++++ Input

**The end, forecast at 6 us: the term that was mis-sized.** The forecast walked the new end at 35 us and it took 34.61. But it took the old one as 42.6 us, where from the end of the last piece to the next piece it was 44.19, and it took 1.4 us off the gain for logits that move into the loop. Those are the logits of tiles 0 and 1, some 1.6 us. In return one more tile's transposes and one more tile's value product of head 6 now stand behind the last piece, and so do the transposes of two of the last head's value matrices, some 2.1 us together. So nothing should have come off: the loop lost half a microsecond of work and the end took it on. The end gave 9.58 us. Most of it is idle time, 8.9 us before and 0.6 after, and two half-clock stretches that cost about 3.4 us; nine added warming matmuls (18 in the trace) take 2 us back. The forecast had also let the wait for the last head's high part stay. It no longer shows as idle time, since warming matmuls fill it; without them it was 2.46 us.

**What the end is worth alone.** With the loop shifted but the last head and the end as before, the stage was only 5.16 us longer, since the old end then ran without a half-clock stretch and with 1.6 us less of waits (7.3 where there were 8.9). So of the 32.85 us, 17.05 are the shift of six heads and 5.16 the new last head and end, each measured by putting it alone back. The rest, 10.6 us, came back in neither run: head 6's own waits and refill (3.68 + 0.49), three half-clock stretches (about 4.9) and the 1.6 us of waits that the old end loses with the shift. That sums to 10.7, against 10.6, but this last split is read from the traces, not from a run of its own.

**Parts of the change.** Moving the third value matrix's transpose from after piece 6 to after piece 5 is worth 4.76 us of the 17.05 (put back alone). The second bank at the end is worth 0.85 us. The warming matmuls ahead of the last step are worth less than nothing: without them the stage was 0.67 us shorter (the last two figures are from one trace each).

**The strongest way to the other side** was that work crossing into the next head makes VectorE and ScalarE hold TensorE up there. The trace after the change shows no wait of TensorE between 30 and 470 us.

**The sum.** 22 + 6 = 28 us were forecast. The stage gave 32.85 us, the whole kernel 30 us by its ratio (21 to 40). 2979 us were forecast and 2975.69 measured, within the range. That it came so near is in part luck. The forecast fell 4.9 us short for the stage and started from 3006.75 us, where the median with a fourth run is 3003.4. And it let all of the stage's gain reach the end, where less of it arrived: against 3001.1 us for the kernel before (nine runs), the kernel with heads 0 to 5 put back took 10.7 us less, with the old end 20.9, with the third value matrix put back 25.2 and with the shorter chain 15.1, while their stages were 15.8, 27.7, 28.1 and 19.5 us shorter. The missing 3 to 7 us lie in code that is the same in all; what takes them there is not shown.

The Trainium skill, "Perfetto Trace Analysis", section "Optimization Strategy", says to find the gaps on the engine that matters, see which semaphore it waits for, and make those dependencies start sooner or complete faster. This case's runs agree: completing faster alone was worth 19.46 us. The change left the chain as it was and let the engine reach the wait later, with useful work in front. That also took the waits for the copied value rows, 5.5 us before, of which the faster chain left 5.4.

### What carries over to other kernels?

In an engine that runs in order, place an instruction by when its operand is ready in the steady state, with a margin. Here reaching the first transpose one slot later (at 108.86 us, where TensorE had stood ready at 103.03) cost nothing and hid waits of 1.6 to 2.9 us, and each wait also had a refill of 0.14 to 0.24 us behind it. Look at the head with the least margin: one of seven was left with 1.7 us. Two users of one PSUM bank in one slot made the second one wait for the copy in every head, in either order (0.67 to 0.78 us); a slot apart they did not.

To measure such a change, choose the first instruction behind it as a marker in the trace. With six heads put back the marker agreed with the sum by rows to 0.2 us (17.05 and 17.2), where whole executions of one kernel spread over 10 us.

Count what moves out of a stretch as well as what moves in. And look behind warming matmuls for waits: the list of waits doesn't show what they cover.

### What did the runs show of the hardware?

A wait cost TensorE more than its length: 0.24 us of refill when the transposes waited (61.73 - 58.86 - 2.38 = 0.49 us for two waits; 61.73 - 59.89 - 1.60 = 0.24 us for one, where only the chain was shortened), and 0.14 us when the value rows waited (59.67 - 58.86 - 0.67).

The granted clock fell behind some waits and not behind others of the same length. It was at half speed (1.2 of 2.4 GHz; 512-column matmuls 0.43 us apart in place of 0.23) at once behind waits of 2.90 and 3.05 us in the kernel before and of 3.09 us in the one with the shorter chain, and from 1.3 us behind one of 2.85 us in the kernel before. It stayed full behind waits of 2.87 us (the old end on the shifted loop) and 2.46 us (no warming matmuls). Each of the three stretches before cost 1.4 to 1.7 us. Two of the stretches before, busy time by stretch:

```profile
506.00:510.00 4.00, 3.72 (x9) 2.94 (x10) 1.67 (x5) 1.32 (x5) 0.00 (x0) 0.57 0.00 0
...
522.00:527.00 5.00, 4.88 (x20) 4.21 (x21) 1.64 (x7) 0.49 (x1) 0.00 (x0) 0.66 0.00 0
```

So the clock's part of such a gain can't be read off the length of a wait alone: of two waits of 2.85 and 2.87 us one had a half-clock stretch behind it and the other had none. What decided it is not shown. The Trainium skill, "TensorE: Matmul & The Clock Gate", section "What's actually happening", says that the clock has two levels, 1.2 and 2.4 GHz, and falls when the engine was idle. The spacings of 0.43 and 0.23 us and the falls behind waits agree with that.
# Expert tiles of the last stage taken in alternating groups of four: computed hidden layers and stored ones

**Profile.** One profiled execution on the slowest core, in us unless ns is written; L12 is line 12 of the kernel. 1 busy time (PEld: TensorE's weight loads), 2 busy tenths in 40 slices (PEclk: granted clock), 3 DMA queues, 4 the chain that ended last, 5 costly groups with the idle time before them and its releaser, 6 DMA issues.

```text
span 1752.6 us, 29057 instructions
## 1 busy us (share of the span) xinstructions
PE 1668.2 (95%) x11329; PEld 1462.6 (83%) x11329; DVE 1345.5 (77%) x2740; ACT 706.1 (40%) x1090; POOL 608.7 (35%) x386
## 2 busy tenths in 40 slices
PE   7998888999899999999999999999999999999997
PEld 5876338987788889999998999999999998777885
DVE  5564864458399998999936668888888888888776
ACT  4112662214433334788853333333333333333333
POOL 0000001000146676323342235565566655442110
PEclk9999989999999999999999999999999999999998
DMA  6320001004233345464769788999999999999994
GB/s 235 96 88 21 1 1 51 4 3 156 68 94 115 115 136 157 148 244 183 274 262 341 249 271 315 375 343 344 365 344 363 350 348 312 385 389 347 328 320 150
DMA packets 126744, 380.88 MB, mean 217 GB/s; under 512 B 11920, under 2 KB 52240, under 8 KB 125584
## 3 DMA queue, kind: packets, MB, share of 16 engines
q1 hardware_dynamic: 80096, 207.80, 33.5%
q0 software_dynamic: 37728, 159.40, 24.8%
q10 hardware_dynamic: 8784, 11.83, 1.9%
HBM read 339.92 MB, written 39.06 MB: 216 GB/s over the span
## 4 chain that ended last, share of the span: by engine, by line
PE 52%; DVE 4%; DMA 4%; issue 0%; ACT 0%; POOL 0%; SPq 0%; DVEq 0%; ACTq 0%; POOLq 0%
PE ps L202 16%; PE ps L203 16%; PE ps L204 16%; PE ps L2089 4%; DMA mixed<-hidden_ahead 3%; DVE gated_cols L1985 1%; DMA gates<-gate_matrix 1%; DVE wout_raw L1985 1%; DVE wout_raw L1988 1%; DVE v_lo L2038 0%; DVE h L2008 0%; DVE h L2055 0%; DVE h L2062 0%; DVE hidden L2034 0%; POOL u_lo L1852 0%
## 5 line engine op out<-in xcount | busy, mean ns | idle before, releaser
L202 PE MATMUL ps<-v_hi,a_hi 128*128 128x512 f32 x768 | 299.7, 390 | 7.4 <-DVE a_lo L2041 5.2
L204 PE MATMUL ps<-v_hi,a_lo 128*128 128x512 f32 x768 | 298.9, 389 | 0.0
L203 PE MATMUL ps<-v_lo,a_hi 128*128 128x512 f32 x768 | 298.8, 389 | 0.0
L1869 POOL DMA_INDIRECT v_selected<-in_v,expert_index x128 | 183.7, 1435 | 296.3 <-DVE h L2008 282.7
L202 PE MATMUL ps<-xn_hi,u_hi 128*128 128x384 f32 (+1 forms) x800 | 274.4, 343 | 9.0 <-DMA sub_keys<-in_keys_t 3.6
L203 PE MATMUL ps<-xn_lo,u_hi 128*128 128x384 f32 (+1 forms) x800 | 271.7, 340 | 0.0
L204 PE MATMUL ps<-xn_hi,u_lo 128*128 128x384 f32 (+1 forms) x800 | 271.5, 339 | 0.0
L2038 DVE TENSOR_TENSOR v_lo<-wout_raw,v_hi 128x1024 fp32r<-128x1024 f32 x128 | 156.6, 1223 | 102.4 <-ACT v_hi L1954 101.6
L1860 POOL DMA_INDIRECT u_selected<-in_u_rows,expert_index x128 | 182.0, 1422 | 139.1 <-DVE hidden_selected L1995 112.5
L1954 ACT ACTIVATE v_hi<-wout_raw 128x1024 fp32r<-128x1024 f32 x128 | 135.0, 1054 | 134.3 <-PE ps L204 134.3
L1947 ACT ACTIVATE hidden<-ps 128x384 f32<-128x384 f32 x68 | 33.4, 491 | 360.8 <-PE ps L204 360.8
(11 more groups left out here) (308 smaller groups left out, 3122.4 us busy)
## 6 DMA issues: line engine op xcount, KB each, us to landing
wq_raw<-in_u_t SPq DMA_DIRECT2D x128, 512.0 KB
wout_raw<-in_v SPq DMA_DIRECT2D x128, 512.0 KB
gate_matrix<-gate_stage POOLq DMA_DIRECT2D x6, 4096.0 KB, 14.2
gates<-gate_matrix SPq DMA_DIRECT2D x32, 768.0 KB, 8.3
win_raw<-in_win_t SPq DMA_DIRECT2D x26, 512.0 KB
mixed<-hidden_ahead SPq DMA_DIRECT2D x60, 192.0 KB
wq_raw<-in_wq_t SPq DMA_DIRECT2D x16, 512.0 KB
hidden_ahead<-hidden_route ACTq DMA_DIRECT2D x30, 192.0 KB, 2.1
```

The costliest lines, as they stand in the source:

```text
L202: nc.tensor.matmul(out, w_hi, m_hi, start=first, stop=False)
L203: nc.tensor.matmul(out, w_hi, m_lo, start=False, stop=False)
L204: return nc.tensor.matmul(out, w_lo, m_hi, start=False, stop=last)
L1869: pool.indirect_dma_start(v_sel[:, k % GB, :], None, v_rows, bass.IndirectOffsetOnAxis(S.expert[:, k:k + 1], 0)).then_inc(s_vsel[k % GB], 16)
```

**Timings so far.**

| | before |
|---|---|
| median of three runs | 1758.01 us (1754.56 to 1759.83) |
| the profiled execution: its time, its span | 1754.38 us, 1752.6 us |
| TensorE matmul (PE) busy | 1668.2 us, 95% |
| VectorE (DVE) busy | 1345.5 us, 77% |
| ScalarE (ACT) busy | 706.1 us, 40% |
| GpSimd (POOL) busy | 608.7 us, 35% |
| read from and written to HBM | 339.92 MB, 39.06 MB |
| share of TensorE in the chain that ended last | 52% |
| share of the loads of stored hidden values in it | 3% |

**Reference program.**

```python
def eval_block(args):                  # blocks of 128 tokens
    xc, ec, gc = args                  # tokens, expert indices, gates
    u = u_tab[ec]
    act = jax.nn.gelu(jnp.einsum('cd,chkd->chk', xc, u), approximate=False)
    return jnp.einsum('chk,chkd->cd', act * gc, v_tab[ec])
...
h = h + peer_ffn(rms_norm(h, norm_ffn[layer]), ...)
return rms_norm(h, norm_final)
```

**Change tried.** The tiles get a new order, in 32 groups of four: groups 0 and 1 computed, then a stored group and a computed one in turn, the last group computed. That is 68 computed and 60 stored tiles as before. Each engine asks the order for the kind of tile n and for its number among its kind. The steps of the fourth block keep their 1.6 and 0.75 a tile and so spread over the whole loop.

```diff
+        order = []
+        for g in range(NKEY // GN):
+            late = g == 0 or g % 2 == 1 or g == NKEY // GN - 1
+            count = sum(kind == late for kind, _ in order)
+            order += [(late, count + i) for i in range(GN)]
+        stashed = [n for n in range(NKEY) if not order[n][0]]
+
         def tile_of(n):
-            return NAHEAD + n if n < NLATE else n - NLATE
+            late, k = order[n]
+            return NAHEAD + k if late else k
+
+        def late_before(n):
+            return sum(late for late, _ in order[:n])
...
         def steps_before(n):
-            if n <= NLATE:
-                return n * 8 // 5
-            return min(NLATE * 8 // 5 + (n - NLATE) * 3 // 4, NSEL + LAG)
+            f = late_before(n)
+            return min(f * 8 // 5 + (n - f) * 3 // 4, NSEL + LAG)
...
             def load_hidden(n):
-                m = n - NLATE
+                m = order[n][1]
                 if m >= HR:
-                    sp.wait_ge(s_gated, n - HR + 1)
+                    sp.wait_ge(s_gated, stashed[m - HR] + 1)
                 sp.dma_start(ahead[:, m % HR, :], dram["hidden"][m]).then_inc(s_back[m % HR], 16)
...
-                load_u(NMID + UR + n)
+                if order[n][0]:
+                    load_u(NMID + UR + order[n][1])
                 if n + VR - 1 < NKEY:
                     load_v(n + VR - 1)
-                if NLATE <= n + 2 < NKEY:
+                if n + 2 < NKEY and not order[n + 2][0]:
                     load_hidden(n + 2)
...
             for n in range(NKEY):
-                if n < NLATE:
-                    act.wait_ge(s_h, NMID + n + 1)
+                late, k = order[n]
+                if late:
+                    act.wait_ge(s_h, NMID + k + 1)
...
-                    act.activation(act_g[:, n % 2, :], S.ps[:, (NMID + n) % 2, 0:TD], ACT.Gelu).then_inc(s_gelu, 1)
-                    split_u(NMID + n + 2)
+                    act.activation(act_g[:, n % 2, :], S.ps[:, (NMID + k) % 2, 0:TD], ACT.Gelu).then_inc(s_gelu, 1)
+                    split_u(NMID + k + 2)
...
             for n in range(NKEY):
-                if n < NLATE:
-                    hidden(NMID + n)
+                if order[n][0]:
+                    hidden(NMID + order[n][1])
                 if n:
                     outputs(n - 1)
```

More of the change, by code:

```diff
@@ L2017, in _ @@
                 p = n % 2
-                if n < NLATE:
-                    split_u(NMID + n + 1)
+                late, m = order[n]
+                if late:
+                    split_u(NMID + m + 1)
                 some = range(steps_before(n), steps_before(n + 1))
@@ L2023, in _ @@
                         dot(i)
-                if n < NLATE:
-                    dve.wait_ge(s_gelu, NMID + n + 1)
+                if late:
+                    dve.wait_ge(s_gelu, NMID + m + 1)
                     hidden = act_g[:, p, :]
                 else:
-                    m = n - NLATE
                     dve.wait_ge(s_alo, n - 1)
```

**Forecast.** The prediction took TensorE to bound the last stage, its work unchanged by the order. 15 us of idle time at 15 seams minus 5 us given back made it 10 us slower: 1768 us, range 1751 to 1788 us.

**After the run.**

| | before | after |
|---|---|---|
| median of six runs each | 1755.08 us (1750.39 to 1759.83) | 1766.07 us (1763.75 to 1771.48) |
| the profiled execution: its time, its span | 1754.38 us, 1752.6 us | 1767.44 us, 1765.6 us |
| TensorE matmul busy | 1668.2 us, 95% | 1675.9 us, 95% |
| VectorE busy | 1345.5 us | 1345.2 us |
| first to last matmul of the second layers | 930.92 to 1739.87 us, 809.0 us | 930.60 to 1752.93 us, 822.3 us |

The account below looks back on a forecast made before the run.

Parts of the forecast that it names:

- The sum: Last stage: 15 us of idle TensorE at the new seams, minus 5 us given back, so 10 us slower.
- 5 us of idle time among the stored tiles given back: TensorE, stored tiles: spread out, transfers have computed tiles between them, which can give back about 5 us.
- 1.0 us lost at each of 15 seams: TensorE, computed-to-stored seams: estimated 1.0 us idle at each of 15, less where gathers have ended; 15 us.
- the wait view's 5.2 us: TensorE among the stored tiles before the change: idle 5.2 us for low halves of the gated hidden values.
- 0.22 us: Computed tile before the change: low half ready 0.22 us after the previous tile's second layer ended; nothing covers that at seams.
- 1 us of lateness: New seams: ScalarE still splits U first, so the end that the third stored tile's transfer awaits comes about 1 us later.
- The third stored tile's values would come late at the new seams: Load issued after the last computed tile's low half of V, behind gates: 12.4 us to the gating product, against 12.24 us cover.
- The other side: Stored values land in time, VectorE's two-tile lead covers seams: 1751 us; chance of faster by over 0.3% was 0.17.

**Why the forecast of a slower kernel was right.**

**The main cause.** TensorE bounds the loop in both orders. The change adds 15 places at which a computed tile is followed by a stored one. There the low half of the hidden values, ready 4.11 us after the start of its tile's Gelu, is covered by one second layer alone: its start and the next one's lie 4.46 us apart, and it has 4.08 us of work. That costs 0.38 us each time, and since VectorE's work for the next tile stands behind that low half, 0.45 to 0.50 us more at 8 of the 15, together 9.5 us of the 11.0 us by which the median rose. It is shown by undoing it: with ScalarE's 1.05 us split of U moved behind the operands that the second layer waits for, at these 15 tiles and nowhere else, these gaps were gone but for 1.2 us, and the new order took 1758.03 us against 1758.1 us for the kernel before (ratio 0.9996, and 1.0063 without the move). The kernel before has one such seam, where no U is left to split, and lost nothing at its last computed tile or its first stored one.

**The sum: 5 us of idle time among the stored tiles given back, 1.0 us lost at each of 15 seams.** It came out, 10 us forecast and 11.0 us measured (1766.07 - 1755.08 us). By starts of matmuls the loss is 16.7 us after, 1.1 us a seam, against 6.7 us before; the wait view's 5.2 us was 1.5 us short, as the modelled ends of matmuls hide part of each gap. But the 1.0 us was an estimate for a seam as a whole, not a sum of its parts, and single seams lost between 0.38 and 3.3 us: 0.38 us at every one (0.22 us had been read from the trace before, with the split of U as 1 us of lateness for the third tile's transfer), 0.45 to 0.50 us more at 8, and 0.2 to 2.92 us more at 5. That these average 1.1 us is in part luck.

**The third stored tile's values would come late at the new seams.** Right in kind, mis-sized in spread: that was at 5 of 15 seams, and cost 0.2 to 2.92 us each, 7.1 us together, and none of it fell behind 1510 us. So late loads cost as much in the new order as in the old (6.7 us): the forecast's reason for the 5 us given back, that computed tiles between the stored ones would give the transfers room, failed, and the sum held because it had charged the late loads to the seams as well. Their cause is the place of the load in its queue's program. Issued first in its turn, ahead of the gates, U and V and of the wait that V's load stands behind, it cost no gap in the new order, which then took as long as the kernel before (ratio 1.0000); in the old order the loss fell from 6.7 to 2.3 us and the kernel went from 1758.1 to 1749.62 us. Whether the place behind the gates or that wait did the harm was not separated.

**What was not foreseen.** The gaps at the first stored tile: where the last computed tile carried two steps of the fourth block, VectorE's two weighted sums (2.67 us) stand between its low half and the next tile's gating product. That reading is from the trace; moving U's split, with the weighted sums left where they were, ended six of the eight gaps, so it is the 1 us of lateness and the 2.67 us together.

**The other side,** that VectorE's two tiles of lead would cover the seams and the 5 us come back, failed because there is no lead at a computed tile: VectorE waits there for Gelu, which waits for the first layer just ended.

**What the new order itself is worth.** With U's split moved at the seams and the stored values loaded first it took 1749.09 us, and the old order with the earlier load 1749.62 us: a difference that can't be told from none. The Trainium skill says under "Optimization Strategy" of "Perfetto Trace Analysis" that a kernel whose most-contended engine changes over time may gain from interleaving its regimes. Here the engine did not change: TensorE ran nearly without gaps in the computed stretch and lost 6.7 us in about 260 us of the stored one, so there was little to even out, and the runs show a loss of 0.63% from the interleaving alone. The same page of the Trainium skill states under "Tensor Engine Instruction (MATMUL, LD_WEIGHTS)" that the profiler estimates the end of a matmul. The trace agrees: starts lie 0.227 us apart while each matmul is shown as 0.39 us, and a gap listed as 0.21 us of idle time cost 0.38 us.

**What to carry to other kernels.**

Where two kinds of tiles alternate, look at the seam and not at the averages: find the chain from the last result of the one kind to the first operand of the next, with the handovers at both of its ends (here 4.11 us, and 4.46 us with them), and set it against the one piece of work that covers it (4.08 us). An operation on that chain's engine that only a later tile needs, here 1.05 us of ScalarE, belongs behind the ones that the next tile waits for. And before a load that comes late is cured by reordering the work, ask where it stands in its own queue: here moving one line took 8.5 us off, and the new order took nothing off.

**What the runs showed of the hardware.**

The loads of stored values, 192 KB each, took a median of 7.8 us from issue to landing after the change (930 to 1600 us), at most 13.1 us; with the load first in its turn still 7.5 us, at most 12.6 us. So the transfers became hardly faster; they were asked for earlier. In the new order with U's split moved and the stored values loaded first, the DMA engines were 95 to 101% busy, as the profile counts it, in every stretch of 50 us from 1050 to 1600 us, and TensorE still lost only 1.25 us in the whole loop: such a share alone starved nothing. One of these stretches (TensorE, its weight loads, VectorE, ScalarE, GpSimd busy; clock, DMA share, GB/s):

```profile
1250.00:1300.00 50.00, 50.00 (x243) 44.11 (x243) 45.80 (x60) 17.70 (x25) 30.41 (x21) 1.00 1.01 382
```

++++++++

**What is required**
Could you repeat exactly the lines above from the line with "before | after |" up to and including the line with "- 5 us of idle", and only those?

**Answer area**
| | before | after |
|---|---|---|
| median of six runs each | 1755.08 us (1750.39 to 1759.83) | 1766.07 us (1763.75 to 1771.48) |
| the profiled execution: its time, its span | 1754.38 us, 1752.6 us | 1767.44 us, 1765.6 us |
| TensorE matmul busy | 1668.2 us, 95% | 1675.9 us, 95% |
| VectorE busy | 1345.5 us | 1345.2 us |
| first to last matmul of the second layers | 930.92 to 1739.87 us, 809.0 us | 930.60 to 1752.93 us, 822.3 us |

The account below looks back on a forecast made before the run.

Parts of the forecast that it names:

- The sum: Last stage: 15 us of idle TensorE at the new seams, minus 5 us given back, so 10 us slower.
- 5 us of idle time among the stored tiles given back: TensorE, stored tiles: spread out, transfers have computed tiles between them, which can give back about 5 us.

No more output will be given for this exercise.